THE DATA: Begin

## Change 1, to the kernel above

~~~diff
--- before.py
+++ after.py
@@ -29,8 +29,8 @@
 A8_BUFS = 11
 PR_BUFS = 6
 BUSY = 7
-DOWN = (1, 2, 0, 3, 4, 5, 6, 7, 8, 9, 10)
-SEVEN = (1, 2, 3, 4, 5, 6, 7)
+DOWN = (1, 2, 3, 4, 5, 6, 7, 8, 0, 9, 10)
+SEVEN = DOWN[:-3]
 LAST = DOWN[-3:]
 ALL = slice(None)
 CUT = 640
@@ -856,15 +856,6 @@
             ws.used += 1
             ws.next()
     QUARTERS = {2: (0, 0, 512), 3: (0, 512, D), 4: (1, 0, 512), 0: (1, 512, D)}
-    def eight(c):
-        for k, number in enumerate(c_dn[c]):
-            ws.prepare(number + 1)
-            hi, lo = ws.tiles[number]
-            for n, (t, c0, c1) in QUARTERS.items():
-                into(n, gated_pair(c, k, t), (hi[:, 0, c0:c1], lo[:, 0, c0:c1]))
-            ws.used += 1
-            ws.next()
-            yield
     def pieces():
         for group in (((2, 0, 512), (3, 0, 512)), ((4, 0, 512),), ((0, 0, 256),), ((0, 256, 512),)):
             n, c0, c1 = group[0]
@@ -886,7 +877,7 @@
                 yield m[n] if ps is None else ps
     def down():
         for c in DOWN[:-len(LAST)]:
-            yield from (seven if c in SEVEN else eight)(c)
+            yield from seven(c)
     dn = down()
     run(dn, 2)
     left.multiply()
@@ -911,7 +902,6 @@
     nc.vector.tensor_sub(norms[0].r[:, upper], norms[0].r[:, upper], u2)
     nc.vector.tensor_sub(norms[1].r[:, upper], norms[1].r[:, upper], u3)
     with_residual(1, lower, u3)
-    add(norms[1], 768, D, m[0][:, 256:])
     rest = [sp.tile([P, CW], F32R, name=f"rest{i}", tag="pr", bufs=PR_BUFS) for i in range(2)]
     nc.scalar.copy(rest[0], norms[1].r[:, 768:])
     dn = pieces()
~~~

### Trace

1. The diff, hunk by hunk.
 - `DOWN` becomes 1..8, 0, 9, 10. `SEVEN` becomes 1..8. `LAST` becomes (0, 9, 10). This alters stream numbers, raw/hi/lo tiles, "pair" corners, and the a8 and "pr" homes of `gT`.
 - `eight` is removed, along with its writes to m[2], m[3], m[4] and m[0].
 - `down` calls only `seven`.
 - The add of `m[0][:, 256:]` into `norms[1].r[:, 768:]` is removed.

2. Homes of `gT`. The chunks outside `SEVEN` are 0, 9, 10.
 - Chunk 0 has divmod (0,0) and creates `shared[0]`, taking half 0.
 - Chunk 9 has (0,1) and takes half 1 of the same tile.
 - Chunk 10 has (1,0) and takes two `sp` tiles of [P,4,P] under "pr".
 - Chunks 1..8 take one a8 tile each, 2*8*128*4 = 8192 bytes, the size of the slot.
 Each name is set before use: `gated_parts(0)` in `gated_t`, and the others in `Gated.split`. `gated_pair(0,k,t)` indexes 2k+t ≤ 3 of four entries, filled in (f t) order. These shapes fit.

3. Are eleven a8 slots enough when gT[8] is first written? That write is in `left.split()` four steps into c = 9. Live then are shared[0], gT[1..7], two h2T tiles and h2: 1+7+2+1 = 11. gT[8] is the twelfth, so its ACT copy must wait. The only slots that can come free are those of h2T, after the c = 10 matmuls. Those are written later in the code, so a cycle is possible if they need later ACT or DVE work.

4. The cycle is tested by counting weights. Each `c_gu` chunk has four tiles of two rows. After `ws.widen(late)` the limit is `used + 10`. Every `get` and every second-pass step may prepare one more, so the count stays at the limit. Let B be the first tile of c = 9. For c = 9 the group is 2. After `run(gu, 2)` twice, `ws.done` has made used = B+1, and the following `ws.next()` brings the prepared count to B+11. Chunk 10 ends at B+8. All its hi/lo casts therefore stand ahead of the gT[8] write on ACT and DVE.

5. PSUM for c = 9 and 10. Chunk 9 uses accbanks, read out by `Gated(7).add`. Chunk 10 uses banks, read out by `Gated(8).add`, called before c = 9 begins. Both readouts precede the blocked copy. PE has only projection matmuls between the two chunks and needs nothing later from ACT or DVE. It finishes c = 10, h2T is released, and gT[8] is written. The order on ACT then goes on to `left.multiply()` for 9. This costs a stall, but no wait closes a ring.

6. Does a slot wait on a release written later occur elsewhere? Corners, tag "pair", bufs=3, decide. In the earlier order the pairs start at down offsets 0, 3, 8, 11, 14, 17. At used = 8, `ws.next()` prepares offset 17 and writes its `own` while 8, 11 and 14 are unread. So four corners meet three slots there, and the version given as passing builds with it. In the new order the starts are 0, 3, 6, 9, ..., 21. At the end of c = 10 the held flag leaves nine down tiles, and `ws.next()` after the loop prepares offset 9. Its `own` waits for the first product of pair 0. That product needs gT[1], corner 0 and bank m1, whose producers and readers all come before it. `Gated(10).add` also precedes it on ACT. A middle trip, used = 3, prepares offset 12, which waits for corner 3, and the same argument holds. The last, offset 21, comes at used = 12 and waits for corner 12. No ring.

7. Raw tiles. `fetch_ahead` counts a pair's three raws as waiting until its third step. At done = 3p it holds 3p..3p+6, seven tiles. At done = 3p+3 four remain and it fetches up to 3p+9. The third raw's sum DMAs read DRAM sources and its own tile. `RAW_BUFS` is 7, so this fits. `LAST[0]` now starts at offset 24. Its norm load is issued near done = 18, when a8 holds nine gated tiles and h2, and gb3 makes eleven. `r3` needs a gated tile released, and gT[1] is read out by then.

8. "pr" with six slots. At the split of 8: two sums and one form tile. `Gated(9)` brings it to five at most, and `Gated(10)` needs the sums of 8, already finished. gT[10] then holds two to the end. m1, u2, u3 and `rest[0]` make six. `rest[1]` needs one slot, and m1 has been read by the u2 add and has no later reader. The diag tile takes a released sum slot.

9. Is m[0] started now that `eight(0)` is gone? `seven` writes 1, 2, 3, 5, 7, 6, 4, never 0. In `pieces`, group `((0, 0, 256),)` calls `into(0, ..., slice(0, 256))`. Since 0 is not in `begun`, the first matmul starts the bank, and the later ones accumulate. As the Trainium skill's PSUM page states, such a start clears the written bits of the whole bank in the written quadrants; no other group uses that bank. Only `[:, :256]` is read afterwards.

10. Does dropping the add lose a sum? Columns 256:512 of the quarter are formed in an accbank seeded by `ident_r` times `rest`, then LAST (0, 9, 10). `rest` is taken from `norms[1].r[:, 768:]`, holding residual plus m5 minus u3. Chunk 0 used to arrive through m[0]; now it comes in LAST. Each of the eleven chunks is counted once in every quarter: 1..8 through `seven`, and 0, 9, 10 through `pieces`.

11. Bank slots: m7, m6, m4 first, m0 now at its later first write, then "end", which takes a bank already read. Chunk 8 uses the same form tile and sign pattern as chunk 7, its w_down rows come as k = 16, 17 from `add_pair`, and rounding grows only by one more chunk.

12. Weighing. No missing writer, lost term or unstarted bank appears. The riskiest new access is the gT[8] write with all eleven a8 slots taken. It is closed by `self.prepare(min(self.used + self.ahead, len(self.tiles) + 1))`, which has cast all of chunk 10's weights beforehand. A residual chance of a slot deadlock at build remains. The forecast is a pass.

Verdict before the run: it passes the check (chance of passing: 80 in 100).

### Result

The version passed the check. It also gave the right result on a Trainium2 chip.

THE DATA: End

**WORK REQUIRED:**
Show me all lines in the records that contain "calls".

**RESPONSE TO THIS TASK:**
 - `down` calls only `seven`.
9. Is m[0] started now that `eight(0)` is gone? `seven` writes 1, 2, 3, 5, 7, 6, 4, never 0. In `pieces`, group `((0, 0, 256),)` calls `into(0, ..., slice(0, 256))`. Since 0 is not in `begun`, the first matmul starts the bank, and the later ones accumulate. As the Trainium skill's PSUM page states, such a start clears the written bits of the whole bank in the written quadrants; no other group uses that bank. Only `[:, :256]` is read afterwards.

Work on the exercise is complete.